↓↓↓
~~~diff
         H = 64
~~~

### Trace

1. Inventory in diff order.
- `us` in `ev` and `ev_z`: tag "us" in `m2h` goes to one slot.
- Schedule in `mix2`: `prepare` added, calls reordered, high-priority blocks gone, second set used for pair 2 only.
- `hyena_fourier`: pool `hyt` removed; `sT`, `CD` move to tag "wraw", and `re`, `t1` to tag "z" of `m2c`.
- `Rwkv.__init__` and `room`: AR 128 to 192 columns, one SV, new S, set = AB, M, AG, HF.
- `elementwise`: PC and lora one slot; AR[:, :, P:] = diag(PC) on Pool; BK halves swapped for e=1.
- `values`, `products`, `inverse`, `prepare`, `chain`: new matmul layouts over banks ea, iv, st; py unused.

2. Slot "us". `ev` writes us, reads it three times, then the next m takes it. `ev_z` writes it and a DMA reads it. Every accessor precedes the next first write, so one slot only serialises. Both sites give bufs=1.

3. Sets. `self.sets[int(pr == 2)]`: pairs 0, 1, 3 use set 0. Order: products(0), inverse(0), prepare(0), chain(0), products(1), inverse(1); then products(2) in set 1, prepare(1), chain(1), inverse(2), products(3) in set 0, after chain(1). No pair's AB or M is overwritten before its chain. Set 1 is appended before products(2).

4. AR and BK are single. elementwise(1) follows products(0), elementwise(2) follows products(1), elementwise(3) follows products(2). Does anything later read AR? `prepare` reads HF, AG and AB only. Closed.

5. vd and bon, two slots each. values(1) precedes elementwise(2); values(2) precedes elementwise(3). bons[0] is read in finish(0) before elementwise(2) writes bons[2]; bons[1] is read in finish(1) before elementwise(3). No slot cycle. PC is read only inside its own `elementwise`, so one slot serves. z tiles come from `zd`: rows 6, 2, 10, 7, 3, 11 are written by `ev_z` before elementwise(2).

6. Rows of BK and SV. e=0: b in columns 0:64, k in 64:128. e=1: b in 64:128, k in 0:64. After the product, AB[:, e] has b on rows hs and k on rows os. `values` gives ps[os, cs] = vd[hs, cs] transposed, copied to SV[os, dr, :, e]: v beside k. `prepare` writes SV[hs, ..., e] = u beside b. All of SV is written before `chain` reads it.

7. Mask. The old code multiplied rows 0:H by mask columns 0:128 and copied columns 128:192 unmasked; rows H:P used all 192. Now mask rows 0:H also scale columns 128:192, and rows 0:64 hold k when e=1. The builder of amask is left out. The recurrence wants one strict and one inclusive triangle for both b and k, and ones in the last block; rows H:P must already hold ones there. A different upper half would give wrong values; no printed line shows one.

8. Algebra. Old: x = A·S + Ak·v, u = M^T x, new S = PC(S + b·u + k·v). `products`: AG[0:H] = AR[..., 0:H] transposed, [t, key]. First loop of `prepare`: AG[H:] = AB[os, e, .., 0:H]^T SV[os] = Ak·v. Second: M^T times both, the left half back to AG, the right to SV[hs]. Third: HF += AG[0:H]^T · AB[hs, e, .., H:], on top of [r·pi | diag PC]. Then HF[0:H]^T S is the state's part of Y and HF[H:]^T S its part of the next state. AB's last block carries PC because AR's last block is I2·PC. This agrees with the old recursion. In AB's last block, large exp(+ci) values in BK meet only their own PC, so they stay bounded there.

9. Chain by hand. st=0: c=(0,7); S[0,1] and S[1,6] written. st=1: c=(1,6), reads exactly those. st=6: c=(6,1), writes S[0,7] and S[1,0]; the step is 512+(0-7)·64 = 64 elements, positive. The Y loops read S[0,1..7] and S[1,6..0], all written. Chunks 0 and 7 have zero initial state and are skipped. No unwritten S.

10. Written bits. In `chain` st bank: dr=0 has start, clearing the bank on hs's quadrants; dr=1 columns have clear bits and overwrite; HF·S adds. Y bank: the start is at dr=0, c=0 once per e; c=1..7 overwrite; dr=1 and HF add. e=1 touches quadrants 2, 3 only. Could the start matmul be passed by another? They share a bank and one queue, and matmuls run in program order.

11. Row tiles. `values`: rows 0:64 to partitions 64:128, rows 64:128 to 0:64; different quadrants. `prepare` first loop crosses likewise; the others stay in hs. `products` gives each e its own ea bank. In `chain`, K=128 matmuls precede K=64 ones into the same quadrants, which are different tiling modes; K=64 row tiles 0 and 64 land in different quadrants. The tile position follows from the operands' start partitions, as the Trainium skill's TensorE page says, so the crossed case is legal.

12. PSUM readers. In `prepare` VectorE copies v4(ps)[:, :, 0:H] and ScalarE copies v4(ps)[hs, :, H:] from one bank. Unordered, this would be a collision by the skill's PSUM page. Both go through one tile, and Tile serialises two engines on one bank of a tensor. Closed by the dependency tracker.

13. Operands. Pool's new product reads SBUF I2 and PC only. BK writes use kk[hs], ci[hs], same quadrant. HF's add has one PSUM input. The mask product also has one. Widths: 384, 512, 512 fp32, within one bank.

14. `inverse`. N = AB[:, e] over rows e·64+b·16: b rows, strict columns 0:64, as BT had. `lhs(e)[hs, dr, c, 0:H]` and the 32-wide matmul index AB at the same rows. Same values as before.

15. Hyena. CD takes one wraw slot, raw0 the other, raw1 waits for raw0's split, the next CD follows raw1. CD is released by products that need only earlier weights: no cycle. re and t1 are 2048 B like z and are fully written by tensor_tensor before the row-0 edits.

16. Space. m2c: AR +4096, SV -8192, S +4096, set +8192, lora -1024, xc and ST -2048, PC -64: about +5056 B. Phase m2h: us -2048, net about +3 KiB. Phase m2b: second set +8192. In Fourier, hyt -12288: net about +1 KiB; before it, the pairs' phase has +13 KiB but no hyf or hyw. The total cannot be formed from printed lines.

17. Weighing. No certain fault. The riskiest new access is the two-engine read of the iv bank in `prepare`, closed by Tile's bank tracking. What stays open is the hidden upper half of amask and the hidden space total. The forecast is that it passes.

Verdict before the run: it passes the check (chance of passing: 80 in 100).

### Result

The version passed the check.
↑↑↑
↓↓↓
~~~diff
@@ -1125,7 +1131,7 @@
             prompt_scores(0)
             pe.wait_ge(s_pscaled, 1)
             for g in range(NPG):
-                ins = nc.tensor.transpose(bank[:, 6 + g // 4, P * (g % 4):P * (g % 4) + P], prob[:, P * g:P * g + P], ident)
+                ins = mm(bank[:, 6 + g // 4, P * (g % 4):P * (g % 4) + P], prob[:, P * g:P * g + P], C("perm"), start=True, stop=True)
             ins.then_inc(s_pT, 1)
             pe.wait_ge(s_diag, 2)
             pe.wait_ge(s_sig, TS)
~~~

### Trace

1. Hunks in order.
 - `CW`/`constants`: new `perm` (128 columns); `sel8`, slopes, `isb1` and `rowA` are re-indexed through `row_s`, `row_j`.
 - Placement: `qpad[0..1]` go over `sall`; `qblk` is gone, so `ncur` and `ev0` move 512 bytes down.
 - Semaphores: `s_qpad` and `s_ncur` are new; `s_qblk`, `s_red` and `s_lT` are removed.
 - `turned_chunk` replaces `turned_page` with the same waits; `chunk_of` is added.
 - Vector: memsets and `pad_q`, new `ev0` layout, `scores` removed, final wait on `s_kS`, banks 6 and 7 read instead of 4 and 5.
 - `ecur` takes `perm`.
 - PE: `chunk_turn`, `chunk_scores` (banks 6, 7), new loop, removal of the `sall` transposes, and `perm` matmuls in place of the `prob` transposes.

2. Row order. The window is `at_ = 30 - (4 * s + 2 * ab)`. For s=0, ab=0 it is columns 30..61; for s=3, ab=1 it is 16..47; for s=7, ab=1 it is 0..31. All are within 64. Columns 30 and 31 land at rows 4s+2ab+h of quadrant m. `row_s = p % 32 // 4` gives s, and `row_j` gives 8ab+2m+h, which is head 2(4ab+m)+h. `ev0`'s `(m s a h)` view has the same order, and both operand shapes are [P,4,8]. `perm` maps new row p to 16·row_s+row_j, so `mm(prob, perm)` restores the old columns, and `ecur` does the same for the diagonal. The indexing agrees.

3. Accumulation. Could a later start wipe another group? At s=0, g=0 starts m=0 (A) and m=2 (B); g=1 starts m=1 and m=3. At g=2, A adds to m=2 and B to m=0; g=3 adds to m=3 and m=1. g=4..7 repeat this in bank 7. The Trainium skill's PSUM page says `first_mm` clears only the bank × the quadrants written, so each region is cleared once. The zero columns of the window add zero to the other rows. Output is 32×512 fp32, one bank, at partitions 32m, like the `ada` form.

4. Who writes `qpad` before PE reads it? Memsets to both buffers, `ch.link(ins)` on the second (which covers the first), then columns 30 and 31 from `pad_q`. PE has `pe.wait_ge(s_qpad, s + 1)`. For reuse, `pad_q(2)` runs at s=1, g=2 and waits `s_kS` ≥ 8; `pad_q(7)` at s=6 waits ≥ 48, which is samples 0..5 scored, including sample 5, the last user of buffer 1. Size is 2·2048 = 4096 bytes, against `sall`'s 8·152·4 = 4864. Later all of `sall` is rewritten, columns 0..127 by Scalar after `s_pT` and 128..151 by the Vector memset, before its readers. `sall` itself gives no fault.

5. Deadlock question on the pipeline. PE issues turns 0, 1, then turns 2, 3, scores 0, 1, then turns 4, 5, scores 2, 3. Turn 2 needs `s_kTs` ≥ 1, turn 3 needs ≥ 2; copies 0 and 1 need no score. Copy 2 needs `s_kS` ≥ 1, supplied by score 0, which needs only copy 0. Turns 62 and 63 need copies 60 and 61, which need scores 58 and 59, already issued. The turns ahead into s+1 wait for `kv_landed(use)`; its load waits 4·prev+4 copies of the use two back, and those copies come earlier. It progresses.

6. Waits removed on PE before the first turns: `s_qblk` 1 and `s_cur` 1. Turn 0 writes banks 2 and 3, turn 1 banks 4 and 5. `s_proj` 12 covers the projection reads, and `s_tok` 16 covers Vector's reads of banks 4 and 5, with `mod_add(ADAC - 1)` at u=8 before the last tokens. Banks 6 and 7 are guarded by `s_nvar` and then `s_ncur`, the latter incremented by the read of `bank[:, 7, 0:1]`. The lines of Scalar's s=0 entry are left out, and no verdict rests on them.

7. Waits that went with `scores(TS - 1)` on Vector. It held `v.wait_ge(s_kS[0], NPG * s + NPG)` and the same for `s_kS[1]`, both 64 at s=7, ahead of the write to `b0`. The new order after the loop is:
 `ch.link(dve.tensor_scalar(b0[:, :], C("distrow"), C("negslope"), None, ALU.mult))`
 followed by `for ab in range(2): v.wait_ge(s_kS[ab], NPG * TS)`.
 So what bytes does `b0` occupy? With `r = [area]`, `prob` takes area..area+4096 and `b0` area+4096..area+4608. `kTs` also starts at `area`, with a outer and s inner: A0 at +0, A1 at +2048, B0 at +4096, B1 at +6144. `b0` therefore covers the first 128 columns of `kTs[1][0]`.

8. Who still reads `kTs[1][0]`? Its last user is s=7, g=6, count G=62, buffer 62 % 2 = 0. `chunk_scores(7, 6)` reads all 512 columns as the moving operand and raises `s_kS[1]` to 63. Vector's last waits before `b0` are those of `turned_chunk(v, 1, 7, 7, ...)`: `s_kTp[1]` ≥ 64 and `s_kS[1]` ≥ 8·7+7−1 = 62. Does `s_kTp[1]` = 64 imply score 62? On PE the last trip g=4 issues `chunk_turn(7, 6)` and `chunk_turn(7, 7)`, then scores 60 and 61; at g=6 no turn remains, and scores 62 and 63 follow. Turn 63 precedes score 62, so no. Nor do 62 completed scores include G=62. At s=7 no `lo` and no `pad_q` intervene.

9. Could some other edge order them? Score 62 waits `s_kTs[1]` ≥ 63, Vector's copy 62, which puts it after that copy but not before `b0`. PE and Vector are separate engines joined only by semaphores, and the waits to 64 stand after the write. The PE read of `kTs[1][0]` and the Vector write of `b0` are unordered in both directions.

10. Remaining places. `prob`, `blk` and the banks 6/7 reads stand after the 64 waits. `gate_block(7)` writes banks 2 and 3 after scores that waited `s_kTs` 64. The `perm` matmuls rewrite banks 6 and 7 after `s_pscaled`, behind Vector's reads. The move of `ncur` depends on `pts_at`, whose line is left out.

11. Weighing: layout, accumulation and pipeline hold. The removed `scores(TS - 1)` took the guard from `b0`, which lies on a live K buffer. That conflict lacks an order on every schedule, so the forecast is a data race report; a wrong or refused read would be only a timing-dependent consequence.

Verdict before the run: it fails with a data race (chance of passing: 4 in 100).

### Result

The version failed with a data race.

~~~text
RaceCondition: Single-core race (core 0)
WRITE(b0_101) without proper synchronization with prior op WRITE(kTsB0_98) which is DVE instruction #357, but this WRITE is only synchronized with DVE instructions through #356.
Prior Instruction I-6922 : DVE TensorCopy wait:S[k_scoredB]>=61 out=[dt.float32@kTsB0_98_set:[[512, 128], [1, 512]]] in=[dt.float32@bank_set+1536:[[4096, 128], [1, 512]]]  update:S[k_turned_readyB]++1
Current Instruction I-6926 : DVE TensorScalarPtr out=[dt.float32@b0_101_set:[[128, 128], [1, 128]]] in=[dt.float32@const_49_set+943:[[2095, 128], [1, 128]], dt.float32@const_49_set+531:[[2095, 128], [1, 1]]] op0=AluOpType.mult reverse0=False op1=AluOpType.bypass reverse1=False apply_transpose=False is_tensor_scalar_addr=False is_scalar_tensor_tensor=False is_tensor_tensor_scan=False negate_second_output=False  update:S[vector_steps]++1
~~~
↑↑↑
▸ EXERCISE PROMPT
All lines of the records containing "check" should be shown.

▸ EXERCISE RESPONSE
Verdict before the run: it passes the check (chance of passing: 80 in 100).
The version passed the check.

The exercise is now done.